_Instructions for the task:_ After finding the line with "The prediction had 96.17" in the data below, set down exactly each line through the one with "of the way.", inclusive, and stop there.

□ □ □

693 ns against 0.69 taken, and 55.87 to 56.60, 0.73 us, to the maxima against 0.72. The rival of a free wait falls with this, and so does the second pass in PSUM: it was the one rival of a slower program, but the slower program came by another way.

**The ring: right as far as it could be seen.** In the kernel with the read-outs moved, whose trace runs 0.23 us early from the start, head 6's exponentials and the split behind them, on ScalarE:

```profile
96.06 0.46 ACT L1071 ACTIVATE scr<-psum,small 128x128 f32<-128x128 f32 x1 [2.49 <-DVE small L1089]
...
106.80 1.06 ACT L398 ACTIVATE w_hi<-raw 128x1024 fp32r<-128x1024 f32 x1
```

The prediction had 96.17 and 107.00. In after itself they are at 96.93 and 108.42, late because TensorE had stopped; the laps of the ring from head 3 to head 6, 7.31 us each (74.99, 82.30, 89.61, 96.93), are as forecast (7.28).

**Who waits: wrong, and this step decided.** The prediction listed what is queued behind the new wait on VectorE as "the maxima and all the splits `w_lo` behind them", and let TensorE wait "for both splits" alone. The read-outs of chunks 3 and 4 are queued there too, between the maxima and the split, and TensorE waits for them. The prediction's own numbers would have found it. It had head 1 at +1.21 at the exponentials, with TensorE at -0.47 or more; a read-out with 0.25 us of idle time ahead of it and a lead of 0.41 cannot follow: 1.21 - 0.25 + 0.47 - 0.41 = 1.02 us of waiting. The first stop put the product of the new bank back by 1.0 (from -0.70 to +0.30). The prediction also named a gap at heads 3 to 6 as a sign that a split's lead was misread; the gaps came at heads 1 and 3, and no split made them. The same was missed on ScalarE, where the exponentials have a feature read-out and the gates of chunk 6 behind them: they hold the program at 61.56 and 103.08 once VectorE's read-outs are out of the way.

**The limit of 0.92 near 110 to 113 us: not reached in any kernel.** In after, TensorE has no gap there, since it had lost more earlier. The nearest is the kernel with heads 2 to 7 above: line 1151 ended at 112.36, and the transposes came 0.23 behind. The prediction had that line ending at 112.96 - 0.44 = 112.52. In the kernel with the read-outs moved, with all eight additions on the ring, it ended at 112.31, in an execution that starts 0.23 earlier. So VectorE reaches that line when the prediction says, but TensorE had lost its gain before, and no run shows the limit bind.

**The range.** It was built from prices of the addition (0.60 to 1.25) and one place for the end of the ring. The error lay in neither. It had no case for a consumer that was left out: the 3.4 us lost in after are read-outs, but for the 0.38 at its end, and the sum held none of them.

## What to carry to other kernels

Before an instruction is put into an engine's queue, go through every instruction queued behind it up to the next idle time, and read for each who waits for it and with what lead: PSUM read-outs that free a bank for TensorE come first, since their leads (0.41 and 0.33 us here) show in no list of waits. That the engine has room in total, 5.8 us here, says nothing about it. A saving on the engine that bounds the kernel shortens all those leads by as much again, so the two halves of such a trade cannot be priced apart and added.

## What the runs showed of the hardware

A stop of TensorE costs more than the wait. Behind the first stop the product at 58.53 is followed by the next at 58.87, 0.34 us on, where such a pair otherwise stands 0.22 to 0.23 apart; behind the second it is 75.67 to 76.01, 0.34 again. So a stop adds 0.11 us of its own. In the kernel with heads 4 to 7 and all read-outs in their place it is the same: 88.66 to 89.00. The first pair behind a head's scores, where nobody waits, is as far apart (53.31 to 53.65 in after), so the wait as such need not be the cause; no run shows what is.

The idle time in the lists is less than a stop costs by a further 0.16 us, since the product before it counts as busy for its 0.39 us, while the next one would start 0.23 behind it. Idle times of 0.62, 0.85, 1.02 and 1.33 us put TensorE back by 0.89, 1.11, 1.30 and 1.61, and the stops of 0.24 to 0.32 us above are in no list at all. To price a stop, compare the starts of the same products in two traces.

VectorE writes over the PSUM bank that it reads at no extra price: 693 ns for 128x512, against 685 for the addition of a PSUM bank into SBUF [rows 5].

□ □ □

_Written response:_
The prediction had 96.17 and 107.00. In after itself they are at 96.93 and 108.42, late because TensorE had stopped; the laps of the ring from head 3 to head 6, 7.31 us each (74.99, 82.30, 89.61, 96.93), are as forecast (7.28).

**Who waits: wrong, and this step decided.** The prediction listed what is queued behind the new wait on VectorE as "the maxima and all the splits `w_lo` behind them", and let TensorE wait "for both splits" alone. The read-outs of chunks 3 and 4 are queued there too, between the maxima and the split, and TensorE waits for them. The prediction's own numbers would have found it. It had head 1 at +1.21 at the exponentials, with TensorE at -0.47 or more; a read-out with 0.25 us of idle time ahead of it and a lead of 0.41 cannot follow: 1.21 - 0.25 + 0.47 - 0.41 = 1.02 us of waiting. The first stop put the product of the new bank back by 1.0 (from -0.70 to +0.30). The prediction also named a gap at heads 3 to 6 as a sign that a split's lead was misread; the gaps came at heads 1 and 3, and no split made them. The same was missed on ScalarE, where the exponentials have a feature read-out and the gates of chunk 6 behind them: they hold the program at 61.56 and 103.08 once VectorE's read-outs are out of the way.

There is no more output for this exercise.